* Exercise: Your task is to repeat exactly the lines below between the line holding "and weight columns." and the line holding "4. Step 0, first", inclusive, and only those.

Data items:
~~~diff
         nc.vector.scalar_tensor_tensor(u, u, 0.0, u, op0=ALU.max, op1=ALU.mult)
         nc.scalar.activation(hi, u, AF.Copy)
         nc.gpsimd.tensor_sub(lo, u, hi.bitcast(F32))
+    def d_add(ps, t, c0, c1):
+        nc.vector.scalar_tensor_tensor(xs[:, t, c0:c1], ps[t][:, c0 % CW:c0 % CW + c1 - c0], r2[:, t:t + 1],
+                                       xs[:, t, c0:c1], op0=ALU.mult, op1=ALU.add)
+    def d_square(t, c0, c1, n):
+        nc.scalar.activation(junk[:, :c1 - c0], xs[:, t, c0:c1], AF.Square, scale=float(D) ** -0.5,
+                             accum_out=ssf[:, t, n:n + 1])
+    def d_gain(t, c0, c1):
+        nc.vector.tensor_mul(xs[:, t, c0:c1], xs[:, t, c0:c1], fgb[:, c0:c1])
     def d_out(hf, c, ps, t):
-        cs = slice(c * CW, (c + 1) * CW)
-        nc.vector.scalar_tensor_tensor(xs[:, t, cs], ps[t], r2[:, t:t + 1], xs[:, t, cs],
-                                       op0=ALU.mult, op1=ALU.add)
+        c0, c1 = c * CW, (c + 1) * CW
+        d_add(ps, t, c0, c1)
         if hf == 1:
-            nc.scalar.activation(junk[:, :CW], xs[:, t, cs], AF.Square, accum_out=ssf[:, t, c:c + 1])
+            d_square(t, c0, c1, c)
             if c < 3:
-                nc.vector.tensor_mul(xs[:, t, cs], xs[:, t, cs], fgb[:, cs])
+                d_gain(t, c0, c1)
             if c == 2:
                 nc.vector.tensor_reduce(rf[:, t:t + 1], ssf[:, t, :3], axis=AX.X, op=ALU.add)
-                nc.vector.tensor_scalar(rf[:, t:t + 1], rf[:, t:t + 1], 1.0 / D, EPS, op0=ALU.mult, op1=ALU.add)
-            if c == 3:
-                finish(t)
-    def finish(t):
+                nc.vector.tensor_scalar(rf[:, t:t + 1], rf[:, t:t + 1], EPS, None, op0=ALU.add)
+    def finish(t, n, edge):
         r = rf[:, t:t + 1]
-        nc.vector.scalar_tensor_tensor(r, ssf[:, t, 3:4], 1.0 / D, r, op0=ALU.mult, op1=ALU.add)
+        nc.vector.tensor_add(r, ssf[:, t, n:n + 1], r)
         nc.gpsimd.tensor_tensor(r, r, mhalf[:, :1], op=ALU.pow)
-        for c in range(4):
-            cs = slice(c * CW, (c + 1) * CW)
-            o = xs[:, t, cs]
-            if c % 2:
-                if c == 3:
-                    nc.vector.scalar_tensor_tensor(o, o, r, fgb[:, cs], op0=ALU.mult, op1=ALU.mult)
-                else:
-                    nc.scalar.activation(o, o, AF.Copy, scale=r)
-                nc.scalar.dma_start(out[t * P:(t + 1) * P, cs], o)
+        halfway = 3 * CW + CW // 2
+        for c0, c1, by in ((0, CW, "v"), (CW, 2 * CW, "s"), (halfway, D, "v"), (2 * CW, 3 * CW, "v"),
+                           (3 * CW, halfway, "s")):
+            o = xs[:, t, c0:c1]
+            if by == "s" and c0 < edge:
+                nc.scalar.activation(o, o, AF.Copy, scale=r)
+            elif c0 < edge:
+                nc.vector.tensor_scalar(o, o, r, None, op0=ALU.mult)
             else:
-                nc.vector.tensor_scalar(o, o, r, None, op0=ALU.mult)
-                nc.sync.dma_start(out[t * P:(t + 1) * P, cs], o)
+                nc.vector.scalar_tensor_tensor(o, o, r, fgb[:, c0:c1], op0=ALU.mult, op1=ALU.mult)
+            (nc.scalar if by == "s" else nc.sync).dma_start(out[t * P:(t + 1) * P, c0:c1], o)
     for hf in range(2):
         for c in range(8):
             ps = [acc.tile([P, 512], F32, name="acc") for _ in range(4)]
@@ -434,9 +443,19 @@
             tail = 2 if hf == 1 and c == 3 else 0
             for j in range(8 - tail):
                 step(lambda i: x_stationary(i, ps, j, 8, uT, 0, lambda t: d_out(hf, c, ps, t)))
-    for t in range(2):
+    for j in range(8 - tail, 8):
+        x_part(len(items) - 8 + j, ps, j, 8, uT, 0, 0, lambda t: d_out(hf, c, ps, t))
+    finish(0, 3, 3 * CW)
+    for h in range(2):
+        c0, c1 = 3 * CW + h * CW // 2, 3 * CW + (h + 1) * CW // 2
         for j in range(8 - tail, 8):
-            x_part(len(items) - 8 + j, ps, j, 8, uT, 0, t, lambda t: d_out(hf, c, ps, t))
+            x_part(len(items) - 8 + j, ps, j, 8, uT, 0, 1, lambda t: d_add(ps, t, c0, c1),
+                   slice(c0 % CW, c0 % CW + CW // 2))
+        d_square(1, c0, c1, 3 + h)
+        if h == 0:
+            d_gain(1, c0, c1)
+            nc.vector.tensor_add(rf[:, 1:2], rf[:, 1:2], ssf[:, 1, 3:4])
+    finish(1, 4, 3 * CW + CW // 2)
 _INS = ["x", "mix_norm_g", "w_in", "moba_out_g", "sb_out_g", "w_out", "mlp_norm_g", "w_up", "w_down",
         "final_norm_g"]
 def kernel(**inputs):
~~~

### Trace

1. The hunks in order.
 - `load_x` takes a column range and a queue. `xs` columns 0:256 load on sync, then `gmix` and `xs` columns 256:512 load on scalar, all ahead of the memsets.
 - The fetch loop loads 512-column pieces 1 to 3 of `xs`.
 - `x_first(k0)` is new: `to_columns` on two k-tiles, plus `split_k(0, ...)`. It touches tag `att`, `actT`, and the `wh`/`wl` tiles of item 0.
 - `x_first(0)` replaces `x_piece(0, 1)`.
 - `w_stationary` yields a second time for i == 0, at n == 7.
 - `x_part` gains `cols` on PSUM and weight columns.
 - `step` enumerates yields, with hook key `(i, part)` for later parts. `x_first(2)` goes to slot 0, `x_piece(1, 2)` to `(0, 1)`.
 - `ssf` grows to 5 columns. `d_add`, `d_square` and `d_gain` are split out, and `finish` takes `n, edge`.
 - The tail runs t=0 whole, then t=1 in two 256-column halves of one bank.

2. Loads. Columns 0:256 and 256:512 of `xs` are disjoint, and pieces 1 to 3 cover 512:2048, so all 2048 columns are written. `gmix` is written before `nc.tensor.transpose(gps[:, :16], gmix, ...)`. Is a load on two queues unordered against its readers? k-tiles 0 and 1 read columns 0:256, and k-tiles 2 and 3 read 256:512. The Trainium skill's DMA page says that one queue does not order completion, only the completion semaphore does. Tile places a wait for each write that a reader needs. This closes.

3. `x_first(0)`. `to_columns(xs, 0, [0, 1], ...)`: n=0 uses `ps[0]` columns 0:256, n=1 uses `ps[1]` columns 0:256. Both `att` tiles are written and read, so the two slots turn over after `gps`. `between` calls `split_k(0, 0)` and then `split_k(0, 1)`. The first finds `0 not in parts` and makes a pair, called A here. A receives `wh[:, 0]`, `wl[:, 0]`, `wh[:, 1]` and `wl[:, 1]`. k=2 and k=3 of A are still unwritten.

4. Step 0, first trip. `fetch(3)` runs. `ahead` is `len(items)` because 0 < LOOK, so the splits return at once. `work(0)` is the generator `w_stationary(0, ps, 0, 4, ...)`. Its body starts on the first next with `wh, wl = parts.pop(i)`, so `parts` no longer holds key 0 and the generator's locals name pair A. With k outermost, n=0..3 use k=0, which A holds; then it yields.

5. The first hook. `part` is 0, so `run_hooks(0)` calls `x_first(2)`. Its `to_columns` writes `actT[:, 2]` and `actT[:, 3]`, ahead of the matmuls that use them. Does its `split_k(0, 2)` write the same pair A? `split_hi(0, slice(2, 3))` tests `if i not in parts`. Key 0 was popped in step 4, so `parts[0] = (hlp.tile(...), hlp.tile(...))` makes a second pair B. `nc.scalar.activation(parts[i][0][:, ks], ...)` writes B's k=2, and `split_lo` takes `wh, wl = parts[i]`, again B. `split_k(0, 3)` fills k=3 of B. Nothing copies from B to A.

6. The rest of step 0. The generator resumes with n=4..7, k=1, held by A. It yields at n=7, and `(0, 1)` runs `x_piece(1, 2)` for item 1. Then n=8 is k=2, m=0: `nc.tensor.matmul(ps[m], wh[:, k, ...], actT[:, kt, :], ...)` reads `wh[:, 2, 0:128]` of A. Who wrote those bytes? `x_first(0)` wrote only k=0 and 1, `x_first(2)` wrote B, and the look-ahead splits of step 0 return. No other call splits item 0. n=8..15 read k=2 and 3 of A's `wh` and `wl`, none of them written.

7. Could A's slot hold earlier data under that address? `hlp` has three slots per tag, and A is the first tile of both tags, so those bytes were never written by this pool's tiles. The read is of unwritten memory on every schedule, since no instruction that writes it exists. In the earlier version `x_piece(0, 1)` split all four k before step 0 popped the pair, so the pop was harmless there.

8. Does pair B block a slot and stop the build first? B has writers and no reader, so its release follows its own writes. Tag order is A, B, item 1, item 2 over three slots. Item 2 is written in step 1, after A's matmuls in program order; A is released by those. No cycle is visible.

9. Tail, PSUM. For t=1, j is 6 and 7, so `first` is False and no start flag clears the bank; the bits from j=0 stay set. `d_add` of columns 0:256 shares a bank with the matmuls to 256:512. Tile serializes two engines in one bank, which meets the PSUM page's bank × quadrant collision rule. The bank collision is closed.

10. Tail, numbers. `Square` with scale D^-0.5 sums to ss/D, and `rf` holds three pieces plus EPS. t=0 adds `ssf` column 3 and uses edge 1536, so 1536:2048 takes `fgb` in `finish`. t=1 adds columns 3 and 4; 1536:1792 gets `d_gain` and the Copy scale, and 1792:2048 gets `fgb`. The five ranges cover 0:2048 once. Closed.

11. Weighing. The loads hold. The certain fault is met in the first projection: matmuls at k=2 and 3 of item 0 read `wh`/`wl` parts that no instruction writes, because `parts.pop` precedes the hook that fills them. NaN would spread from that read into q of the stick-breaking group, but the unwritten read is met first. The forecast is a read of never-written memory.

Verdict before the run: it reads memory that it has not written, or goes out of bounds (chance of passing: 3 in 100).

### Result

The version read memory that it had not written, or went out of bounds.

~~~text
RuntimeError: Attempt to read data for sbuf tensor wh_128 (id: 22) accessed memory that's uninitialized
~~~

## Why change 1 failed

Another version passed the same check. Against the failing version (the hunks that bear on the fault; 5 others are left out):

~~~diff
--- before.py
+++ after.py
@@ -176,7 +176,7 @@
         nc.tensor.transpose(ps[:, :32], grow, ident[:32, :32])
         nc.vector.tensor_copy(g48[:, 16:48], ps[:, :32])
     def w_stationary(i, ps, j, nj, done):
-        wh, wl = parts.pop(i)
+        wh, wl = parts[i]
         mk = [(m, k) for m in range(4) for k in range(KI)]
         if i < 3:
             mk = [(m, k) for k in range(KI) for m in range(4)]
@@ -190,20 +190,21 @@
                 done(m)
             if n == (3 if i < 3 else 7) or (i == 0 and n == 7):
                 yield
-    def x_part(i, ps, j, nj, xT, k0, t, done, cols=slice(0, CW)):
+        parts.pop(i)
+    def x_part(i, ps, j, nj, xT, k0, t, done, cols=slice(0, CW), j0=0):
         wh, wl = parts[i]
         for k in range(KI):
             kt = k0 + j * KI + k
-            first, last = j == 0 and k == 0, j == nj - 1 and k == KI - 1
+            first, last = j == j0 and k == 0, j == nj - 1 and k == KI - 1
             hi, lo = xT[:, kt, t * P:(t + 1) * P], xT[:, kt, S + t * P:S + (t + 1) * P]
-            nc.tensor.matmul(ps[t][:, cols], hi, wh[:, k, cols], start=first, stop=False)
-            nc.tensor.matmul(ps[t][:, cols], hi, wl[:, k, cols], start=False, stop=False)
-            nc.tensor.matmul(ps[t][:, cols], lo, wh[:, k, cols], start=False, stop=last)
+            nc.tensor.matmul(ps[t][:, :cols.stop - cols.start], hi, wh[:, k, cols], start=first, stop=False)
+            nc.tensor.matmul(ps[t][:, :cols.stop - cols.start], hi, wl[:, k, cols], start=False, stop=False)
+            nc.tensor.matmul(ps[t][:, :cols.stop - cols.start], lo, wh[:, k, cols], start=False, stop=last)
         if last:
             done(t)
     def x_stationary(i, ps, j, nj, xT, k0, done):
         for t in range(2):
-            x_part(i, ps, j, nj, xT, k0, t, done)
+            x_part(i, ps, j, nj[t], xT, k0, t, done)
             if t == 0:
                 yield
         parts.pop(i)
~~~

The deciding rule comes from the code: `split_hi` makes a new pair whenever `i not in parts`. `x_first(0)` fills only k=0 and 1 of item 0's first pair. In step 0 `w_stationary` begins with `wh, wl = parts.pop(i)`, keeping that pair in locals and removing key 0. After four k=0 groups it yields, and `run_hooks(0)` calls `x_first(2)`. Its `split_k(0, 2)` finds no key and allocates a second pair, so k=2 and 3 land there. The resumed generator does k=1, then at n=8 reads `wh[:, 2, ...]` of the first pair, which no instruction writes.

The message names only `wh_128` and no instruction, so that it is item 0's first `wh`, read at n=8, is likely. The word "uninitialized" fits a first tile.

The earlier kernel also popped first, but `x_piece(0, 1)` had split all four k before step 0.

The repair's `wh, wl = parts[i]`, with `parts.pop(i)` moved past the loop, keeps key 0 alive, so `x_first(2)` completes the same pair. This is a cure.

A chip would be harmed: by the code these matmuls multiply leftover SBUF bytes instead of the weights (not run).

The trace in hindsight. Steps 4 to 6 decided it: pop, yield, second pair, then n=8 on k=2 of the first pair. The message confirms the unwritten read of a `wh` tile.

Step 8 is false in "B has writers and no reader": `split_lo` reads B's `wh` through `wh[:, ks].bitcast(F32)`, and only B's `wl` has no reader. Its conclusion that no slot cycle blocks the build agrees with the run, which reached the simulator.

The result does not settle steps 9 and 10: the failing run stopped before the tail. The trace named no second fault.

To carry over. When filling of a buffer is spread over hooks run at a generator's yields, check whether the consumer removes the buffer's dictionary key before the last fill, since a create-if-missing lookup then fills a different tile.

* Solution to this task:
 - `x_part` gains `cols` on PSUM and weight columns.
 - `step` enumerates yields, with hook key `(i, part)` for later parts. `x_first(2)` goes to slot 0, `x_piece(1, 2)` to `(0, 1)`.
 - `ssf` grows to 5 columns. `d_add`, `d_square` and `d_gain` are split out, and `finish` takes `n, edge`.
 - The tail runs t=0 whole, then t=1 in two 256-column halves of one bank.

2. Loads. Columns 0:256 and 256:512 of `xs` are disjoint, and pieces 1 to 3 cover 512:2048, so all 2048 columns are written. `gmix` is written before `nc.tensor.transpose(gps[:, :16], gmix, ...)`. Is a load on two queues unordered against its readers? k-tiles 0 and 1 read columns 0:256, and k-tiles 2 and 3 read 256:512. The Trainium skill's DMA page says that one queue does not order completion, only the completion semaphore does. Tile places a wait for each write that a reader needs. This closes.

3. `x_first(0)`. `to_columns(xs, 0, [0, 1], ...)`: n=0 uses `ps[0]` columns 0:256, n=1 uses `ps[1]` columns 0:256. Both `att` tiles are written and read, so the two slots turn over after `gps`. `between` calls `split_k(0, 0)` and then `split_k(0, 1)`. The first finds `0 not in parts` and makes a pair, called A here. A receives `wh[:, 0]`, `wl[:, 0]`, `wh[:, 1]` and `wl[:, 1]`. k=2 and k=3 of A are still unwritten.

4. Step 0, first trip. `fetch(3)` runs. `ahead` is `len(items)` because 0 < LOOK, so the splits return at once. `work(0)` is the generator `w_stationary(0, ps, 0, 4, ...)`. Its body starts on the first next with `wh, wl = parts.pop(i)`, so `parts` no longer holds key 0 and the generator's locals name pair A. With k outermost, n=0..3 use k=0, which A holds; then it yields.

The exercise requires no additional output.